## EXERCISE REQUIREMENTS
In the listing below, a line holding "t, pe = g.t, g.lanes.pe" and a line holding "pe, act, dve, pool = L.all" mark the range. Retype both exactly, with all lines between them.

## PROVIDED RECORDS
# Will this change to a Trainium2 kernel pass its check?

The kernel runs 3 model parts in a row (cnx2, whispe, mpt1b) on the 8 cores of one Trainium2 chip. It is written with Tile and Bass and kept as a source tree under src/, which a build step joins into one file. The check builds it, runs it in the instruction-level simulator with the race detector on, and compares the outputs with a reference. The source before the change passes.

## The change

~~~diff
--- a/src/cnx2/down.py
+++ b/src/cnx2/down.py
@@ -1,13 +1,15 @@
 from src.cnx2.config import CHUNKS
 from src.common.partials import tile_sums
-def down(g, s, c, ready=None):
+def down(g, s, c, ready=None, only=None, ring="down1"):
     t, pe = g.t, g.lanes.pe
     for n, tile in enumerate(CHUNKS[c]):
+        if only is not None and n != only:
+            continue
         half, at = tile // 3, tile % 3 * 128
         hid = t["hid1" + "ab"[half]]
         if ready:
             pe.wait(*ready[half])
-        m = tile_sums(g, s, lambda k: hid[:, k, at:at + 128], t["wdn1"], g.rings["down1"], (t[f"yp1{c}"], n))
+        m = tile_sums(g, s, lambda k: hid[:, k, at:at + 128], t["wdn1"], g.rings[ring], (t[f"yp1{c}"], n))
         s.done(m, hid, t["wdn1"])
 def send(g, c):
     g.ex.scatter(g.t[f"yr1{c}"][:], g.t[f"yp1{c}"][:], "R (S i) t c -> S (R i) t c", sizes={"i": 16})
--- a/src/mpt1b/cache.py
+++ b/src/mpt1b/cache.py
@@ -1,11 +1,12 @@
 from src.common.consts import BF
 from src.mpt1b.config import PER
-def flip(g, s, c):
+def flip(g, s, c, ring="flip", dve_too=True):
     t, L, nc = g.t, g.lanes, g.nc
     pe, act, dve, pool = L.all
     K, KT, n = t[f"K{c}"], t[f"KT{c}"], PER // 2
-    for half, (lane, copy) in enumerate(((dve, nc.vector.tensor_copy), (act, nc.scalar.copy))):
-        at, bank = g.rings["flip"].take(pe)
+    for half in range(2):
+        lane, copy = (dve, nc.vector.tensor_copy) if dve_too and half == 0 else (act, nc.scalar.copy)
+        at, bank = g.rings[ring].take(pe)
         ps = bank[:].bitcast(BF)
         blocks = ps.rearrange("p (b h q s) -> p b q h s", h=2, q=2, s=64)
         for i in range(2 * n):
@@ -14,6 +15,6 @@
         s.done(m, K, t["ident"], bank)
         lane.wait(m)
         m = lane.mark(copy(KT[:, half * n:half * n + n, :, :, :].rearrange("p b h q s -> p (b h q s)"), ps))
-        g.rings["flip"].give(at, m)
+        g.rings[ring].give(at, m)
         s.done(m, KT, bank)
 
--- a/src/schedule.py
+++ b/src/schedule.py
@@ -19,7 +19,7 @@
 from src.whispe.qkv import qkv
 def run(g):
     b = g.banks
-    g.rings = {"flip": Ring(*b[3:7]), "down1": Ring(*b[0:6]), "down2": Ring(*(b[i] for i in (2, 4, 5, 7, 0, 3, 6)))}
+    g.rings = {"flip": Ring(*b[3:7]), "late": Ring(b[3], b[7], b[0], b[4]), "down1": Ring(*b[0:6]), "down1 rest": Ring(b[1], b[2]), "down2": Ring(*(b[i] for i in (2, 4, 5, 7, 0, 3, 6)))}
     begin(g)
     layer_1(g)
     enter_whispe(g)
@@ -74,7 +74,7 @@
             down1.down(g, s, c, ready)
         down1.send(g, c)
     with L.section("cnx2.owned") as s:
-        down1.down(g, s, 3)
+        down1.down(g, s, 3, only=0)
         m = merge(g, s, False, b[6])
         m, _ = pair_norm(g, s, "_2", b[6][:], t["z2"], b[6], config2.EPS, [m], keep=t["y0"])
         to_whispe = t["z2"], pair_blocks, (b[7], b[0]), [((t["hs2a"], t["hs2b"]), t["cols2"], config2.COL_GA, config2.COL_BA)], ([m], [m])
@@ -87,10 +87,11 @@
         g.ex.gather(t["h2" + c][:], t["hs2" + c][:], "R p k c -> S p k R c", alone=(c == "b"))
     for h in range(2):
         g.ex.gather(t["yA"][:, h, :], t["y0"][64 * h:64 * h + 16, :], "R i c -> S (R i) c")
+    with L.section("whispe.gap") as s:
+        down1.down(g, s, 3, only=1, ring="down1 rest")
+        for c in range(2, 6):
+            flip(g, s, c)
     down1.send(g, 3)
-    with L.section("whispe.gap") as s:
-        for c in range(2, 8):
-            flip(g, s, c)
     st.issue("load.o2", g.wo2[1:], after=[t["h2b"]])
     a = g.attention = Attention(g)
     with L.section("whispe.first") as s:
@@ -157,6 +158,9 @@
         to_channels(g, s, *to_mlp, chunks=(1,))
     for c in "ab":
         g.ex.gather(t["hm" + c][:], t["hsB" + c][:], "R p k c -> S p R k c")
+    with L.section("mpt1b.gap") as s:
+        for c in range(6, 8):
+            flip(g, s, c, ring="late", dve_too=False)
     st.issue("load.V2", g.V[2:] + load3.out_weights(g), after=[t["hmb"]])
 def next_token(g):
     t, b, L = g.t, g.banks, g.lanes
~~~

==

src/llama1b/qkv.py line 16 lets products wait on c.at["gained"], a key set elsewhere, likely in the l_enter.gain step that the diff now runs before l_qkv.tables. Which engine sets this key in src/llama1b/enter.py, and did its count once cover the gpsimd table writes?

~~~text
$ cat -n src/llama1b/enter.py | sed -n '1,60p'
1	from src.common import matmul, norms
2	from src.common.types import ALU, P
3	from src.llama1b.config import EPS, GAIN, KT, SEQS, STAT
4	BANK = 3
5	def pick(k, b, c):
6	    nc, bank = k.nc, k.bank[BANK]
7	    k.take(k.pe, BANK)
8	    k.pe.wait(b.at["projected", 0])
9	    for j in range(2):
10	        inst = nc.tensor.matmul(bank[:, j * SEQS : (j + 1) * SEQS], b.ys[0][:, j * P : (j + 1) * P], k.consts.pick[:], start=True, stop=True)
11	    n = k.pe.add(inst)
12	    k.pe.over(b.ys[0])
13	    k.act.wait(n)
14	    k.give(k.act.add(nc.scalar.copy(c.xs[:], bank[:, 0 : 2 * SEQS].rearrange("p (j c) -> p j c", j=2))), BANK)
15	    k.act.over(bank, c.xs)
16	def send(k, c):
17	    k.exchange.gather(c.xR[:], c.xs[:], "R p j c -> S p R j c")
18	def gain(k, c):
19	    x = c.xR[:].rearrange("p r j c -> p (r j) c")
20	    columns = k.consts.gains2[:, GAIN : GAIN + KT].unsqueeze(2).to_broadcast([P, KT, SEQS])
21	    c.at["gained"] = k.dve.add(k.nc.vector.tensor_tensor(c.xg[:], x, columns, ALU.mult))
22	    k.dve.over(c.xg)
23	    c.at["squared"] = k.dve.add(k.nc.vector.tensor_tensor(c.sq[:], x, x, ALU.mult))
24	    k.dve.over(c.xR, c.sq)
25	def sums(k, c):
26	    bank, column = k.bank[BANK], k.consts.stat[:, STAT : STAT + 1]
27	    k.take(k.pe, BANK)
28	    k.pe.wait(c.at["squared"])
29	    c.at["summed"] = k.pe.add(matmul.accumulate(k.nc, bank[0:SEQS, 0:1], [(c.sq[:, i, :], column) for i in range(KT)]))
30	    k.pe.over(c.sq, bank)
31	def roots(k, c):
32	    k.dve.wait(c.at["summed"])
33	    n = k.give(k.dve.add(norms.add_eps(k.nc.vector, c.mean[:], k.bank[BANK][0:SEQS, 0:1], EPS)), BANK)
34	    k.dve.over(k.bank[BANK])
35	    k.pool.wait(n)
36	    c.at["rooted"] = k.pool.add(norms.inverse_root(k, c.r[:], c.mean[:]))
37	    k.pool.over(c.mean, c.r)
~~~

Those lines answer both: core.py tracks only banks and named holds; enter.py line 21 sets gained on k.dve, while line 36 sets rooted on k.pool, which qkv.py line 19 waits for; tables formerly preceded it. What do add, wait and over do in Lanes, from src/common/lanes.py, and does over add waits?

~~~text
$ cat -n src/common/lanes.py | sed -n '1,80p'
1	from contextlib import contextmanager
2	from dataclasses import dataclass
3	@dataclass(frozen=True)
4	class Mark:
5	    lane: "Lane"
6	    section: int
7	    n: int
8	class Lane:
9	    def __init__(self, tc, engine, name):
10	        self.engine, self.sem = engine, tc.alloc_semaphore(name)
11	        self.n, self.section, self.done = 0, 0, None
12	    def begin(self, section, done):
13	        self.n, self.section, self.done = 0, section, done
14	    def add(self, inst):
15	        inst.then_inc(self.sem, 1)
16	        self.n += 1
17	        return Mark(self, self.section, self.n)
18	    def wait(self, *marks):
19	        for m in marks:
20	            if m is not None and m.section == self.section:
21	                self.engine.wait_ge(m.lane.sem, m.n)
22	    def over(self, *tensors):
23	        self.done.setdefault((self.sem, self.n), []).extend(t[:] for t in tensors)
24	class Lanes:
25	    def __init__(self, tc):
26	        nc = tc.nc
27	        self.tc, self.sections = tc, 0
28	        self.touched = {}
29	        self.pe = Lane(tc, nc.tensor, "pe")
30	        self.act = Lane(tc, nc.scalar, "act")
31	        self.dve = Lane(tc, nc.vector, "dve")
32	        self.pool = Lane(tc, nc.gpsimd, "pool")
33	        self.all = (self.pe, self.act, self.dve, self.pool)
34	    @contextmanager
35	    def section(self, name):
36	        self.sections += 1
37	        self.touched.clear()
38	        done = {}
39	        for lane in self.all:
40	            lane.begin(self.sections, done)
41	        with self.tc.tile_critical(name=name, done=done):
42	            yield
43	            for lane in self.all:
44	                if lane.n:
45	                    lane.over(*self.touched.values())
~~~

* * *

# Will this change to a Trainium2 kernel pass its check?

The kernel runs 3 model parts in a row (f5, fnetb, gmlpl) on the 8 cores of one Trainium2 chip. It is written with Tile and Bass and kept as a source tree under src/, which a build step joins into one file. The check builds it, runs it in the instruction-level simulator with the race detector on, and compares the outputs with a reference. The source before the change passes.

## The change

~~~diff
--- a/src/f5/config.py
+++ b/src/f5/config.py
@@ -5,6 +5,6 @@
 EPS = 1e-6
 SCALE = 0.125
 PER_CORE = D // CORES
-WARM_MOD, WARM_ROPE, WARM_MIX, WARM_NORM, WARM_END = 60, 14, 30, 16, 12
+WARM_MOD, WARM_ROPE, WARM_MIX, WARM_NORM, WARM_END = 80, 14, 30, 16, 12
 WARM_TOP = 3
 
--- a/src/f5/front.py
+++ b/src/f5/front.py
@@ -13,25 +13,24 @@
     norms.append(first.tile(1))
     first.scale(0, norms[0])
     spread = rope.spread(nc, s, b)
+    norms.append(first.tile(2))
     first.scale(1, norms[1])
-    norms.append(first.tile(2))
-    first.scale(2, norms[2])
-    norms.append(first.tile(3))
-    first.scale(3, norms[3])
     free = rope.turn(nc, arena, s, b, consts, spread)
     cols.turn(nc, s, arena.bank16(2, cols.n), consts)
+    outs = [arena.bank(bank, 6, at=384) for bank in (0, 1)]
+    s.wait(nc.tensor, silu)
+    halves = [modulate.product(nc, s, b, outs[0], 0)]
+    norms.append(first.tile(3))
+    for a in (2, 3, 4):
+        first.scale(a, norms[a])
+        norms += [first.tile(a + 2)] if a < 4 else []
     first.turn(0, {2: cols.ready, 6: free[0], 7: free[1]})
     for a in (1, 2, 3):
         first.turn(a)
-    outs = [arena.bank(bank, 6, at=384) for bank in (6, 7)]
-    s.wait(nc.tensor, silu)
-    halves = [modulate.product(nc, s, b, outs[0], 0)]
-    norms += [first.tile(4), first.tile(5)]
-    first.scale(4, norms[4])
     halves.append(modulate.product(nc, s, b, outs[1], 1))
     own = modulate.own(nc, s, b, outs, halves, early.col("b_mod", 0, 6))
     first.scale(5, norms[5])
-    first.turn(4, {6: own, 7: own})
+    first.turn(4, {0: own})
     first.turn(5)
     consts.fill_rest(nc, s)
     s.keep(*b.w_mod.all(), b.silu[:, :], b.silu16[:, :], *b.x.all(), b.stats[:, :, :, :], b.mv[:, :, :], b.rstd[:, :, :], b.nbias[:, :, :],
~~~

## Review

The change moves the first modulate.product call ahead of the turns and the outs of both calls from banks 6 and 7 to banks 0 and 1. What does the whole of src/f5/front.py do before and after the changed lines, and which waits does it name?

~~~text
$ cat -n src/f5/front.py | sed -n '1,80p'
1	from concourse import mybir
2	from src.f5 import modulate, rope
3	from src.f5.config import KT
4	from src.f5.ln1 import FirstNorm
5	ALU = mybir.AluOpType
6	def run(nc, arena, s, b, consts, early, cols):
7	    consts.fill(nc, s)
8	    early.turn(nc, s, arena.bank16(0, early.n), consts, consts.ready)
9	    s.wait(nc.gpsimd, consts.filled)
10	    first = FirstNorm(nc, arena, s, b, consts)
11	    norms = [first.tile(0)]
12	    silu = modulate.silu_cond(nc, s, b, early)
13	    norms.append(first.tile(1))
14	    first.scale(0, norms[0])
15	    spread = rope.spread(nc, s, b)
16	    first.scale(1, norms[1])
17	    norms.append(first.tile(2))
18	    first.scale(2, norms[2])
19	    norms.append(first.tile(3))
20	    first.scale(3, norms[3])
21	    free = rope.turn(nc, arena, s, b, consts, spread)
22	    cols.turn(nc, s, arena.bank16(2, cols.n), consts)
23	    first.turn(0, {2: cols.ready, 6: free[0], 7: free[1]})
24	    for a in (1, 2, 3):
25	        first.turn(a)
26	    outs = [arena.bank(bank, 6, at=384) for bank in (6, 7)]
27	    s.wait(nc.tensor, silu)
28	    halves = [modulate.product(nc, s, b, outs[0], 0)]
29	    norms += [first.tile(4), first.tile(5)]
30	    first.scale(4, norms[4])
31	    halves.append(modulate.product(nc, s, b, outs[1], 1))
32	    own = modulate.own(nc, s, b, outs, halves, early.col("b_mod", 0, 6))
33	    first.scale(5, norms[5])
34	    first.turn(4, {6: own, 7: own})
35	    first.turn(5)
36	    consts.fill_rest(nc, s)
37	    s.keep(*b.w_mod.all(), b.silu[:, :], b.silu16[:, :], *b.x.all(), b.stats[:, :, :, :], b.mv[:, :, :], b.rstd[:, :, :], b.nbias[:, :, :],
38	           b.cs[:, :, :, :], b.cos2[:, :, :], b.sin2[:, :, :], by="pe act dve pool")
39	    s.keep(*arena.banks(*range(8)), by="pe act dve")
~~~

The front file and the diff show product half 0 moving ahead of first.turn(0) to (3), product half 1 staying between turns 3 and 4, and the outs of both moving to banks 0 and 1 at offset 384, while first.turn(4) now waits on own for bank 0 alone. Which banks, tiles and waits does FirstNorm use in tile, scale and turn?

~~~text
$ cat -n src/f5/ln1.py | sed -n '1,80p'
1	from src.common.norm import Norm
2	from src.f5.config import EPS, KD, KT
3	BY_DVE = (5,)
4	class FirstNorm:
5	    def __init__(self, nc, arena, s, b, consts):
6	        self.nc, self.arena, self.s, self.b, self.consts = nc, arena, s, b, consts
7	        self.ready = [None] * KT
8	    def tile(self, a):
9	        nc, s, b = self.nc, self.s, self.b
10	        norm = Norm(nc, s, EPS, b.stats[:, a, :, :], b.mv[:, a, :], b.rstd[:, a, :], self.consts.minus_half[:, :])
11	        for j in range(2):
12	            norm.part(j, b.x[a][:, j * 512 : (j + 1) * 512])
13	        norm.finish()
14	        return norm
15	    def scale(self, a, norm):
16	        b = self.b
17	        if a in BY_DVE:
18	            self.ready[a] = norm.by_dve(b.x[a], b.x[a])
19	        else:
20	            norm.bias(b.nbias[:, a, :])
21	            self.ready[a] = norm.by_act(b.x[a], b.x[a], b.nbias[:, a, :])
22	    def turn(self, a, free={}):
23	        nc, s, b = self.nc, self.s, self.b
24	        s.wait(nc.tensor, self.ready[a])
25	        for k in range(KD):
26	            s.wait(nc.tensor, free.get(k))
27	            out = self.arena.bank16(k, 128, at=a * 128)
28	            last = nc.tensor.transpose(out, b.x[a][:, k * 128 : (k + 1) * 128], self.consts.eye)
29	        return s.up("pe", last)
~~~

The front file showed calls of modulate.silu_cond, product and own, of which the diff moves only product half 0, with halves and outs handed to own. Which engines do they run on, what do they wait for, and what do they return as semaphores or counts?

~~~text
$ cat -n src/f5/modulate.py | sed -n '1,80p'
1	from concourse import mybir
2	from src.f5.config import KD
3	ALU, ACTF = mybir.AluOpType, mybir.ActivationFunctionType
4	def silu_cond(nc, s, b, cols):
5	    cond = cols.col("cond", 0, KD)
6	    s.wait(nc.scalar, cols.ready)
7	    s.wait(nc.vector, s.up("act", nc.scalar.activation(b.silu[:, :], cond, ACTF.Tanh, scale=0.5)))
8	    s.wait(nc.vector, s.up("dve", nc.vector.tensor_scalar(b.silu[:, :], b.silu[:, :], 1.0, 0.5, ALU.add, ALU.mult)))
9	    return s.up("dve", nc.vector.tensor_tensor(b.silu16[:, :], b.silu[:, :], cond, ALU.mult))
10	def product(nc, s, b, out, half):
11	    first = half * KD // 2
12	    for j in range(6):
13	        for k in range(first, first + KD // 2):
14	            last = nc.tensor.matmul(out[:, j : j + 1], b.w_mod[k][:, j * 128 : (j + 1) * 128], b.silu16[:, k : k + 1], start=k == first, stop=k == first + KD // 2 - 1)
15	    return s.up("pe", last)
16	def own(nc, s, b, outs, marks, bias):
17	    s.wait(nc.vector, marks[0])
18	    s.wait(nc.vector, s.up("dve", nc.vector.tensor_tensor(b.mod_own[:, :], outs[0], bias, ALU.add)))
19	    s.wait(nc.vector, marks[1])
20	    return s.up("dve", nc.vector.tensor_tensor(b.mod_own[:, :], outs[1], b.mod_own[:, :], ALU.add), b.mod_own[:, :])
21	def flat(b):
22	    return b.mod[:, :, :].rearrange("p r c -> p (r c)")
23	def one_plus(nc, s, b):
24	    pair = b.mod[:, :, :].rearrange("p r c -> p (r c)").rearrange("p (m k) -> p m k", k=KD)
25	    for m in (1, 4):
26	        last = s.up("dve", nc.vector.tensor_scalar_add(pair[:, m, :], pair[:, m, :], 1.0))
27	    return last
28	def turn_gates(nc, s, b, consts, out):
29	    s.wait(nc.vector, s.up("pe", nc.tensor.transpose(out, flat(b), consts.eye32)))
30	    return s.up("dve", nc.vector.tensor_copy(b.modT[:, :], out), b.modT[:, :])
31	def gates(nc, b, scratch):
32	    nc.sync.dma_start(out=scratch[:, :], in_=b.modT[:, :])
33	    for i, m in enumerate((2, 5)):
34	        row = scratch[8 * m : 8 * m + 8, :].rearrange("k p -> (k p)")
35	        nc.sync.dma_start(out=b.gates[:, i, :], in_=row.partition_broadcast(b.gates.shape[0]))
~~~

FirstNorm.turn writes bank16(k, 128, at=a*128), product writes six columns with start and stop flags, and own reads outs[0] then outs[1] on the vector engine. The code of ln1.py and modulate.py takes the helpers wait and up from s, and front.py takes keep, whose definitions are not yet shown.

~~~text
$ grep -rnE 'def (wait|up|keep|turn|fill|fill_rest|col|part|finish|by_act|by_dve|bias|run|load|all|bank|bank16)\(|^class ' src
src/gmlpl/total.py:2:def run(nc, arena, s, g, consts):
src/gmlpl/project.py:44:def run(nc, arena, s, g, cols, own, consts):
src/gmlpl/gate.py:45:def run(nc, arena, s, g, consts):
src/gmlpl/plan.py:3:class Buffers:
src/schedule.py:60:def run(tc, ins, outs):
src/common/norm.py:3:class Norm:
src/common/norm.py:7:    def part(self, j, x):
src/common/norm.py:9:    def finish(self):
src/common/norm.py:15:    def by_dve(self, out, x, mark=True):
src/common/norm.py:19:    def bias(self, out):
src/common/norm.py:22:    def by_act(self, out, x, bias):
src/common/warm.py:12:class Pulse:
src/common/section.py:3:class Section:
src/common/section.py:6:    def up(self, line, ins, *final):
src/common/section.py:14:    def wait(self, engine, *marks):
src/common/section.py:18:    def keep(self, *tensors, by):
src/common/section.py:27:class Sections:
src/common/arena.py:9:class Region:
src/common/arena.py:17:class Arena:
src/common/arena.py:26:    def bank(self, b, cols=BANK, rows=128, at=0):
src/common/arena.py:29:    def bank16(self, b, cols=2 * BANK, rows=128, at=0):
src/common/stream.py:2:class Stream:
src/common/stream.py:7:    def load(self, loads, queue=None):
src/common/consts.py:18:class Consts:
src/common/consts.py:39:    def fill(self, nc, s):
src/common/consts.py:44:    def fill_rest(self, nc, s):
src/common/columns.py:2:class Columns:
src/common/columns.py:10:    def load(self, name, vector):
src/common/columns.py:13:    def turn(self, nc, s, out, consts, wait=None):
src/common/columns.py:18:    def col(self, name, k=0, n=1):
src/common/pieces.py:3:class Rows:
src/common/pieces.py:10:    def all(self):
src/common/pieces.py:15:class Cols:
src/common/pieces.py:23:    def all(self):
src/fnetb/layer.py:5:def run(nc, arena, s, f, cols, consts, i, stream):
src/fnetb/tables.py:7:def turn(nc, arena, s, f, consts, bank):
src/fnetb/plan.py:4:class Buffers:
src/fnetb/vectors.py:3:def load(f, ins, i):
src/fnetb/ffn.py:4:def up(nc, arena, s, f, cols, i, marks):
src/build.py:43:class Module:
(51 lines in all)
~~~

## ANSWER
     t, pe = g.t, g.lanes.pe
     for n, tile in enumerate(CHUNKS[c]):
+        if only is not None and n != only:
+            continue
         half, at = tile // 3, tile % 3 * 128
         hid = t["hid1" + "ab"[half]]
         if ready:
             pe.wait(*ready[half])
-        m = tile_sums(g, s, lambda k: hid[:, k, at:at + 128], t["wdn1"], g.rings["down1"], (t[f"yp1{c}"], n))
+        m = tile_sums(g, s, lambda k: hid[:, k, at:at + 128], t["wdn1"], g.rings[ring], (t[f"yp1{c}"], n))
         s.done(m, hid, t["wdn1"])
 def send(g, c):
     g.ex.scatter(g.t[f"yr1{c}"][:], g.t[f"yp1{c}"][:], "R (S i) t c -> S (R i) t c", sizes={"i": 16})
--- a/src/mpt1b/cache.py
+++ b/src/mpt1b/cache.py
@@ -1,11 +1,12 @@
 from src.common.consts import BF
 from src.mpt1b.config import PER
-def flip(g, s, c):
+def flip(g, s, c, ring="flip", dve_too=True):
     t, L, nc = g.t, g.lanes, g.nc
     pe, act, dve, pool = L.all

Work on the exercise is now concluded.